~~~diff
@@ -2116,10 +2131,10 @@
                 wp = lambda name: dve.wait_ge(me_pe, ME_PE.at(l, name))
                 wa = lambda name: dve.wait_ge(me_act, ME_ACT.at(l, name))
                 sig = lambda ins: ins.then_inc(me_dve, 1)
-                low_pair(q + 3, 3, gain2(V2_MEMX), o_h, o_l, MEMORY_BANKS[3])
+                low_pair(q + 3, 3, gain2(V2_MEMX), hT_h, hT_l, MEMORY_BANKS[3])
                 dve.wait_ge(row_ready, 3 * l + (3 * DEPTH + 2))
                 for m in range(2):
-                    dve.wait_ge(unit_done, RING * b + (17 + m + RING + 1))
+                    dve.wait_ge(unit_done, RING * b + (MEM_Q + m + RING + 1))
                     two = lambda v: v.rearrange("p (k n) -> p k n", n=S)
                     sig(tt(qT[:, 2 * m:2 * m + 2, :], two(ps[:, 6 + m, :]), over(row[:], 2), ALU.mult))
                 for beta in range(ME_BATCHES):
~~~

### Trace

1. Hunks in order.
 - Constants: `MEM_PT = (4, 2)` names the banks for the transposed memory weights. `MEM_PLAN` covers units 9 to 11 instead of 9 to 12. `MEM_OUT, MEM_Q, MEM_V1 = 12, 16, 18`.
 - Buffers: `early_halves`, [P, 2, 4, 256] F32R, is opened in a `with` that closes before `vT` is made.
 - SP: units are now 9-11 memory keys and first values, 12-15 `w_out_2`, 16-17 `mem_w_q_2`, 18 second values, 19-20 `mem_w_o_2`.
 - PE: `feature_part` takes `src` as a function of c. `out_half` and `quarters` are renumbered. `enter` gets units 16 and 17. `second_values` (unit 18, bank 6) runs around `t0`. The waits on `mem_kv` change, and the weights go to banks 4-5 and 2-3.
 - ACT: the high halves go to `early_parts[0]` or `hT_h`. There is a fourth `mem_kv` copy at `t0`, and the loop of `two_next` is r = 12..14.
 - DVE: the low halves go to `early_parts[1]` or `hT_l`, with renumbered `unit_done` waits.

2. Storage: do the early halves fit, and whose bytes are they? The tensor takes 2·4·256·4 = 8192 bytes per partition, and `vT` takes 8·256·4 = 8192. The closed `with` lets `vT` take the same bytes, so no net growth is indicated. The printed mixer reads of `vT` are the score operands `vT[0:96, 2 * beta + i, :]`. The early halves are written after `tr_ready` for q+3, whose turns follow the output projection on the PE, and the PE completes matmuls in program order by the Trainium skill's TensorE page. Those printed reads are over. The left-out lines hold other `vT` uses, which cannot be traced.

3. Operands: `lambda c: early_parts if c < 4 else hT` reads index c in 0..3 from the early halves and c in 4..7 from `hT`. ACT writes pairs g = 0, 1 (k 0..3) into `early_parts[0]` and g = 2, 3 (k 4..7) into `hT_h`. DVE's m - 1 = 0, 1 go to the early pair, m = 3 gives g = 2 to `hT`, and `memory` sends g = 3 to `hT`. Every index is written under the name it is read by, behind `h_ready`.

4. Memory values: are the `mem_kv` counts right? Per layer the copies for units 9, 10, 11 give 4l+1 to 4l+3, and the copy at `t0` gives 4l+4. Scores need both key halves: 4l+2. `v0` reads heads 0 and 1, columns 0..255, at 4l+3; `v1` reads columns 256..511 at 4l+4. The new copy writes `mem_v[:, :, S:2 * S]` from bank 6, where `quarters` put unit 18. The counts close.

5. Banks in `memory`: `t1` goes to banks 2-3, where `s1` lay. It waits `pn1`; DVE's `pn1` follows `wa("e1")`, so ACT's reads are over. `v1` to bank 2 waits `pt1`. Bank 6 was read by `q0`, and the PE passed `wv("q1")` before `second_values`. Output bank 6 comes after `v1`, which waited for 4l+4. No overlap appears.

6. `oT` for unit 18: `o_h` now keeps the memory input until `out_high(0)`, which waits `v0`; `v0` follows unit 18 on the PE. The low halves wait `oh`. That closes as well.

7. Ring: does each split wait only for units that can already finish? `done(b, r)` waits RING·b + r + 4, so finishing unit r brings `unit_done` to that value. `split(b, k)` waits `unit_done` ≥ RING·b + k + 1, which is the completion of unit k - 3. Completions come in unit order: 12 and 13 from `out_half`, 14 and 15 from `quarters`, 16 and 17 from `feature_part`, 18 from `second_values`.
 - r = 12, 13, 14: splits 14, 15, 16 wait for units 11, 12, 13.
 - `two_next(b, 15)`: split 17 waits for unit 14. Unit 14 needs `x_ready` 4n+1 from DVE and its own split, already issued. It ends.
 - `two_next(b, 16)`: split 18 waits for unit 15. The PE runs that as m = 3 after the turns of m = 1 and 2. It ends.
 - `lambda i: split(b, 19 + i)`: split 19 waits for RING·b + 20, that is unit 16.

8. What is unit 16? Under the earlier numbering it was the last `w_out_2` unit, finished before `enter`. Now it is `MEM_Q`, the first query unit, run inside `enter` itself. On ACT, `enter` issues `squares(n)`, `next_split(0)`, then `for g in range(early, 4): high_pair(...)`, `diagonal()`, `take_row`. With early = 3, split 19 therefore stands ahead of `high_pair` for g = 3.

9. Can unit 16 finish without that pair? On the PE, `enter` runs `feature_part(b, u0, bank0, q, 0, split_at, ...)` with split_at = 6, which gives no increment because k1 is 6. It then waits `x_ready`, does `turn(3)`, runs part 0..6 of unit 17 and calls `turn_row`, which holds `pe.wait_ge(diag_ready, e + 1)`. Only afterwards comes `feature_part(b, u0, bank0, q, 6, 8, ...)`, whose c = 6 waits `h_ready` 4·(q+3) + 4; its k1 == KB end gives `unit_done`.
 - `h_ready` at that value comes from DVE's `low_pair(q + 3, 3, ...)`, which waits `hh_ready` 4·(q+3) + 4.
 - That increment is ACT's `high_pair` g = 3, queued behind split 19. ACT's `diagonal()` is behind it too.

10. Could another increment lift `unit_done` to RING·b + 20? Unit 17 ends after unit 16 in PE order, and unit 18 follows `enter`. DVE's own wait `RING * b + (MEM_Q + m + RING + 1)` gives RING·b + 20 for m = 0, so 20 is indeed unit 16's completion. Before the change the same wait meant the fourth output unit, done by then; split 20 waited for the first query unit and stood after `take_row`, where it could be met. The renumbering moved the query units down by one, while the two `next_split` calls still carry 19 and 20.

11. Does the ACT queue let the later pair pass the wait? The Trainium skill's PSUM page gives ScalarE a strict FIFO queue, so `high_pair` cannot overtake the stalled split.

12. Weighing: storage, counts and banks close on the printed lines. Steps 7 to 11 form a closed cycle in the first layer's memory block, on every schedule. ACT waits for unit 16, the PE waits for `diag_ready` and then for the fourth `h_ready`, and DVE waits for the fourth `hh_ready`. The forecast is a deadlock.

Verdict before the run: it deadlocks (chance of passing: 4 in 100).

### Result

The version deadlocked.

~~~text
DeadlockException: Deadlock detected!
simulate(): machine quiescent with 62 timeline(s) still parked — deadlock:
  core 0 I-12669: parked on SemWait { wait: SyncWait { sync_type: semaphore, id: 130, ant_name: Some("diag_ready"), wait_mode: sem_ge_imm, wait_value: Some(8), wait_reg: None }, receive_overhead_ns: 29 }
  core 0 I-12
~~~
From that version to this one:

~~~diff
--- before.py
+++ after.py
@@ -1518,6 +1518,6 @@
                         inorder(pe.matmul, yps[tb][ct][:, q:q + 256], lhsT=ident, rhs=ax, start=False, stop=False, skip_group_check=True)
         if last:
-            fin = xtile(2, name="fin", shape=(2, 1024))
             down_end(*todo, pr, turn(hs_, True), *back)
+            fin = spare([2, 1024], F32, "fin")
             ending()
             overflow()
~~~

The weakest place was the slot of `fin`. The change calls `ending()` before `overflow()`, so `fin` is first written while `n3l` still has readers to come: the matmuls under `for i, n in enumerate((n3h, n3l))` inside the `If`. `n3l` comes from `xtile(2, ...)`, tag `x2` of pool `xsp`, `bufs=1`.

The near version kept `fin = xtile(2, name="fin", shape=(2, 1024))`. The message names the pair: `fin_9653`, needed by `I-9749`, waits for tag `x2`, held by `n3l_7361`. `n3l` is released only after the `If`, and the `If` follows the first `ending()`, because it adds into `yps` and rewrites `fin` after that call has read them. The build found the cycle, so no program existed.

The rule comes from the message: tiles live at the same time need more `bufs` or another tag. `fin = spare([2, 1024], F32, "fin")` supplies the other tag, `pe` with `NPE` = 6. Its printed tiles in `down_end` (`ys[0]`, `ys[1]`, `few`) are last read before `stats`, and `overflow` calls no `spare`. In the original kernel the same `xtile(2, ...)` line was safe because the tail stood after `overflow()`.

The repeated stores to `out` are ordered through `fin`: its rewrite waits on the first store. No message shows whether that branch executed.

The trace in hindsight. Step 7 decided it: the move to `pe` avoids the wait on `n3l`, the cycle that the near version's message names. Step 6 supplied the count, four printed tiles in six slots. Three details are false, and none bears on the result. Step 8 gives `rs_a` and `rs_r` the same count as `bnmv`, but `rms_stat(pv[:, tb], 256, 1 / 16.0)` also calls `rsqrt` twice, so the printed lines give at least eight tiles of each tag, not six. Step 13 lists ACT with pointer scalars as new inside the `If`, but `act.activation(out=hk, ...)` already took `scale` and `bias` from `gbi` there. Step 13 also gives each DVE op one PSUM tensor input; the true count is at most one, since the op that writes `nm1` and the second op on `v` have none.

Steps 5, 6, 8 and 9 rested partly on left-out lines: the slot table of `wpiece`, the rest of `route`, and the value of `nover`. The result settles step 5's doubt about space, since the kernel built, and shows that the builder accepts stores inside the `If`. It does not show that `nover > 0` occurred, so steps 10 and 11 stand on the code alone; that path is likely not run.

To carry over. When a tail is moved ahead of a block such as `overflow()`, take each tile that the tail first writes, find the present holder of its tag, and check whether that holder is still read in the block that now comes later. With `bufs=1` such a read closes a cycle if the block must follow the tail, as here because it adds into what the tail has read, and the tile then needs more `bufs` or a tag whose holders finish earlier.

**Prompt:** Bring together every line in the entries that holds the string "copy".

**Result for this task:**
 - ACT: the high halves go to `early_parts[0]` or `hT_h`. There is a fourth `mem_kv` copy at `t0`, and the loop of `two_next` is r = 12..14.
4. Memory values: are the `mem_kv` counts right? Per layer the copies for units 9, 10, 11 give 4l+1 to 4l+3, and the copy at `t0` gives 4l+4. Scores need both key halves: 4l+2. `v0` reads heads 0 and 1, columns 0..255, at 4l+3; `v1` reads columns 256..511 at 4l+4. The new copy writes `mem_v[:, :, S:2 * S]` from bank 6, where `quarters` put unit 18. The counts close.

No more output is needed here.